RAW DATA
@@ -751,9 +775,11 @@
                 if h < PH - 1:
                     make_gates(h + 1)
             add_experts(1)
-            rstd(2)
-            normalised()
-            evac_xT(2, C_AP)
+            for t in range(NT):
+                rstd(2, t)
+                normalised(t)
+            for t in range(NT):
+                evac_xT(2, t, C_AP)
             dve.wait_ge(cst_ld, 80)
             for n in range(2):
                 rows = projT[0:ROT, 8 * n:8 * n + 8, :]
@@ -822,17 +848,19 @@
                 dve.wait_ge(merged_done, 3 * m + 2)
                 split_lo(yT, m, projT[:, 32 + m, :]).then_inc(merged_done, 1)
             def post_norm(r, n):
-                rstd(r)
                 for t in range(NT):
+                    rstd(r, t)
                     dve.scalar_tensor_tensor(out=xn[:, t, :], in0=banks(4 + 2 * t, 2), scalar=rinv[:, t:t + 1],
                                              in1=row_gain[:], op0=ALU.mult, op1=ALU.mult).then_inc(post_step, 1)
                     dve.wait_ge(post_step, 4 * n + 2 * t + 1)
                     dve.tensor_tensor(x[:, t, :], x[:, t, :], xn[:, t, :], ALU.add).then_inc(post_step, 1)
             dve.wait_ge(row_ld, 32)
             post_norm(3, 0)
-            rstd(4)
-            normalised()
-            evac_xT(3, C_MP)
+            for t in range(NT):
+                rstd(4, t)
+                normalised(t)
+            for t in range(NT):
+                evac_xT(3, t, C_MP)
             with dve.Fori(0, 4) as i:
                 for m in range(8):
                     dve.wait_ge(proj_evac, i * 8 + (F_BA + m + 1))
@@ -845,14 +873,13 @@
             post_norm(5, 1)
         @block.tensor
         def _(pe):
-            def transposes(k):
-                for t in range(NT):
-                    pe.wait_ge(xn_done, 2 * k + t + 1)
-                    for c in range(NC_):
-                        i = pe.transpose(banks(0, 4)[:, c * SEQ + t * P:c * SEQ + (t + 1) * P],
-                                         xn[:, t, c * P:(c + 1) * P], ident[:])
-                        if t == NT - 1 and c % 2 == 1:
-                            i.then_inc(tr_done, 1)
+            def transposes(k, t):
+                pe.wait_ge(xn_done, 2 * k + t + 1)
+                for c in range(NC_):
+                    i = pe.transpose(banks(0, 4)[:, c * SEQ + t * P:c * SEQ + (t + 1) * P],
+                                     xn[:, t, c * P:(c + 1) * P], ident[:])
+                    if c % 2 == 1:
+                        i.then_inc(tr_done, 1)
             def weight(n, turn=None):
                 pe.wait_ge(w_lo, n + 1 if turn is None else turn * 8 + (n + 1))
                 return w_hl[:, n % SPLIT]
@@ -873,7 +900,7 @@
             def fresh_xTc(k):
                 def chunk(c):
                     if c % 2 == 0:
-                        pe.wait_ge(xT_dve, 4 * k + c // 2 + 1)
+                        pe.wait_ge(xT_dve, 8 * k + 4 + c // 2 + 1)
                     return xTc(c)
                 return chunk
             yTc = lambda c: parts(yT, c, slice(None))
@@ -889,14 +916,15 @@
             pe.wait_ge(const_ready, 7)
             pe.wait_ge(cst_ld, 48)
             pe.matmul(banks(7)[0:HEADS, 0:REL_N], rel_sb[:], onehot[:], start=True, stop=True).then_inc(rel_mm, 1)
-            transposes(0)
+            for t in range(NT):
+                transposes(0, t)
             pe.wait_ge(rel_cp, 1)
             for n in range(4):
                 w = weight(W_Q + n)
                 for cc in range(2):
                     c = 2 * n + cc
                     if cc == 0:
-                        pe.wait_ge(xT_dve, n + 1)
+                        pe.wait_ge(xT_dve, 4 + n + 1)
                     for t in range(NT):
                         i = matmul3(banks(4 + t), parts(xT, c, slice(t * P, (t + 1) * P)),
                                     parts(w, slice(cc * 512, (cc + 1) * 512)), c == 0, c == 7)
* * *
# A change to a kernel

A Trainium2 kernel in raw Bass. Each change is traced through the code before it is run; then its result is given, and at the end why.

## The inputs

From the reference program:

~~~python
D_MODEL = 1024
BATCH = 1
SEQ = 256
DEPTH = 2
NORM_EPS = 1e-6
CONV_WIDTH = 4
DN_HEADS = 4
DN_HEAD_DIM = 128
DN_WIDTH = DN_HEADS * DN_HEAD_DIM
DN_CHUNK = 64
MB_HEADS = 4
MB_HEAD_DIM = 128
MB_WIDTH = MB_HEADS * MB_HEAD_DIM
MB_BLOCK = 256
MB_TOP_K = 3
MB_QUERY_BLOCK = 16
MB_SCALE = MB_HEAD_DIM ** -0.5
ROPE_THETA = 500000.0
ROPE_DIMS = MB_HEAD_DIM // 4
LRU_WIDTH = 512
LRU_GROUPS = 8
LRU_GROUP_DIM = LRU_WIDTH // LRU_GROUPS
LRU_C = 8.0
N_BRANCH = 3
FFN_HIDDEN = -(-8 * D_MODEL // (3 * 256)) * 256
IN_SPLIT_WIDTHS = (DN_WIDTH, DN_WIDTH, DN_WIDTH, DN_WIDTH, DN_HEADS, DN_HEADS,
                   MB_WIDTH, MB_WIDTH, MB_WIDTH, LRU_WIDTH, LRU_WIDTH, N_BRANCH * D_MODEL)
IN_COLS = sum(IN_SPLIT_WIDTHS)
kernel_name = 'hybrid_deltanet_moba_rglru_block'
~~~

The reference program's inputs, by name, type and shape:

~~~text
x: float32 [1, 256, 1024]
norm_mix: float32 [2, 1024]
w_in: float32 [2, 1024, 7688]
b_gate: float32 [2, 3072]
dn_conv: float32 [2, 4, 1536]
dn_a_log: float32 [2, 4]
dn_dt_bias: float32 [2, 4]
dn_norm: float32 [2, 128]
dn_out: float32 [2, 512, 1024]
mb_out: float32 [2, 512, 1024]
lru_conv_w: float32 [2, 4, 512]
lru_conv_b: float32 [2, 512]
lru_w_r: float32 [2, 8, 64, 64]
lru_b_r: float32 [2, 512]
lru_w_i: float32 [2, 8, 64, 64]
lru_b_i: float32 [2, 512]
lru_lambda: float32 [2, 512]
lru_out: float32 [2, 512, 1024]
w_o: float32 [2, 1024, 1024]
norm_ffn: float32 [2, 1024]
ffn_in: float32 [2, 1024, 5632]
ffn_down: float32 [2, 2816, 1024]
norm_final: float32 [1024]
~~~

WHAT THE EXERCISE ASKS
Transcribe the records above exactly, beginning at the line that contains "return chunk" and ending with the line that contains "pe.wait_ge(cst_ld, 48)", both included, and nothing else.

EXERCISE ANSWER
                 return chunk
             yTc = lambda c: parts(yT, c, slice(None))
@@ -889,14 +916,15 @@
             pe.wait_ge(const_ready, 7)
             pe.wait_ge(cst_ld, 48)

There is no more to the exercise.